Goal of the exercise -> Which lines hold the string "return"? Copy each of them from the material below.

Records to use ->
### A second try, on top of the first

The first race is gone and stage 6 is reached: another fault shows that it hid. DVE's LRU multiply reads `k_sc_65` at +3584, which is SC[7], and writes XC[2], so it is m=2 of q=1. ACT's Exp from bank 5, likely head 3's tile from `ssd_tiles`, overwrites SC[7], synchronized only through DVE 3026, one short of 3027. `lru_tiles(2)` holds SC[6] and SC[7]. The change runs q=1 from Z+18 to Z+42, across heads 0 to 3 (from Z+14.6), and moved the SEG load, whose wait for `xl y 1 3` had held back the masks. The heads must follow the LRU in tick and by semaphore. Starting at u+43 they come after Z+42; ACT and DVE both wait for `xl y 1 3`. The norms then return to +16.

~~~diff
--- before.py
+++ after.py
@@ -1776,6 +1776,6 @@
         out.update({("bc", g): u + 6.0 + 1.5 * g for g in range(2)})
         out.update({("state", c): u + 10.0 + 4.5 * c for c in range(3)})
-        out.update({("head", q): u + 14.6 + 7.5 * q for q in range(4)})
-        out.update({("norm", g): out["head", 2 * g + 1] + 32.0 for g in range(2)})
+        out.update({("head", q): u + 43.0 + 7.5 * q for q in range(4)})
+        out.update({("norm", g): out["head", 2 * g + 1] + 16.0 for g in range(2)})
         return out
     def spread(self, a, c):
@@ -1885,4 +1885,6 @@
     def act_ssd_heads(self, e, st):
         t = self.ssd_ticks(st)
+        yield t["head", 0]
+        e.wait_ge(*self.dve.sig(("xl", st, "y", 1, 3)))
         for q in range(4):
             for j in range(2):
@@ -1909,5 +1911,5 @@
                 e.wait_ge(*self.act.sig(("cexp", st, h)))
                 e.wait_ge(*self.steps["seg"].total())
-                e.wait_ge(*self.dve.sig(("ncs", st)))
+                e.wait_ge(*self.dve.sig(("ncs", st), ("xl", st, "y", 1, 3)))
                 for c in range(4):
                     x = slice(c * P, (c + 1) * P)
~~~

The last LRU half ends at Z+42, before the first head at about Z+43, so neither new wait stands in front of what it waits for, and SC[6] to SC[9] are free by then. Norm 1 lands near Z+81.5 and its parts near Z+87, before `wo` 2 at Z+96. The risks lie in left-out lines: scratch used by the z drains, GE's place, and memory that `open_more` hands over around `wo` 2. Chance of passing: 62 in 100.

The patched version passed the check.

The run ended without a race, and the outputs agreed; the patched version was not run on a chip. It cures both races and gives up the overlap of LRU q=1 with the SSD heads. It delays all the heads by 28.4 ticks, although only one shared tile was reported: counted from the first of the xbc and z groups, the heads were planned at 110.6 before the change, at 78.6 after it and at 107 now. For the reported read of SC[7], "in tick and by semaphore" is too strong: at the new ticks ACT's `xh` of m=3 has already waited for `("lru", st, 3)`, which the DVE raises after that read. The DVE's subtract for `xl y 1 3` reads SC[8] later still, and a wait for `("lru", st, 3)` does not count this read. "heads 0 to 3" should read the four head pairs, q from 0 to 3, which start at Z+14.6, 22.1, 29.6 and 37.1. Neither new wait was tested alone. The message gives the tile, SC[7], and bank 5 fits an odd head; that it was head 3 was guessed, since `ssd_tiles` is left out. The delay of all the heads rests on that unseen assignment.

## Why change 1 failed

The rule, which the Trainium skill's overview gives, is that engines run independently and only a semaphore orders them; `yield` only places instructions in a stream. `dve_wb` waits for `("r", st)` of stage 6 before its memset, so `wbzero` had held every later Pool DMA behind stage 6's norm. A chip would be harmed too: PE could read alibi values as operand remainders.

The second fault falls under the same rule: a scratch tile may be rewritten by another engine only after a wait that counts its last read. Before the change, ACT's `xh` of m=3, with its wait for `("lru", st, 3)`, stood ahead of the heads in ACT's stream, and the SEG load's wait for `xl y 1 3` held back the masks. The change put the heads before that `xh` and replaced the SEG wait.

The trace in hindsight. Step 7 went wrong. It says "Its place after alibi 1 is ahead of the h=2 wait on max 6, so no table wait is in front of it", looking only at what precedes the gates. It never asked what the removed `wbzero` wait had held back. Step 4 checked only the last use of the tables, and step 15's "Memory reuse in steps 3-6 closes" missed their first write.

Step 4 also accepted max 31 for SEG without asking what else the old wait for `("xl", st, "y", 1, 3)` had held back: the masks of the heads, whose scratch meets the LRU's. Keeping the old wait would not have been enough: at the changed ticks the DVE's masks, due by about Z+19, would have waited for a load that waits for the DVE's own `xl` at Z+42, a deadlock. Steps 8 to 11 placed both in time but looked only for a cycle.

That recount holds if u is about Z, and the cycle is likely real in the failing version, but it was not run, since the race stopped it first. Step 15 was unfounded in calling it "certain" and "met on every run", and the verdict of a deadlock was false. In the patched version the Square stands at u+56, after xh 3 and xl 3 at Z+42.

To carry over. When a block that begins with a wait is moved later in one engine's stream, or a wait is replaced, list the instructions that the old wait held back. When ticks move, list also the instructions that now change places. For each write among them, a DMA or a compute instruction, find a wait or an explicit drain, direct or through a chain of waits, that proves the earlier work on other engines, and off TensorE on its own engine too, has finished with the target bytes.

Solution for this exercise ->
The first race is gone and stage 6 is reached: another fault shows that it hid. DVE's LRU multiply reads `k_sc_65` at +3584, which is SC[7], and writes XC[2], so it is m=2 of q=1. ACT's Exp from bank 5, likely head 3's tile from `ssd_tiles`, overwrites SC[7], synchronized only through DVE 3026, one short of 3027. `lru_tiles(2)` holds SC[6] and SC[7]. The change runs q=1 from Z+18 to Z+42, across heads 0 to 3 (from Z+14.6), and moved the SEG load, whose wait for `xl y 1 3` had held back the masks. The heads must follow the LRU in tick and by semaphore. Starting at u+43 they come after Z+42; ACT and DVE both wait for `xl y 1 3`. The norms then return to +16.
         return out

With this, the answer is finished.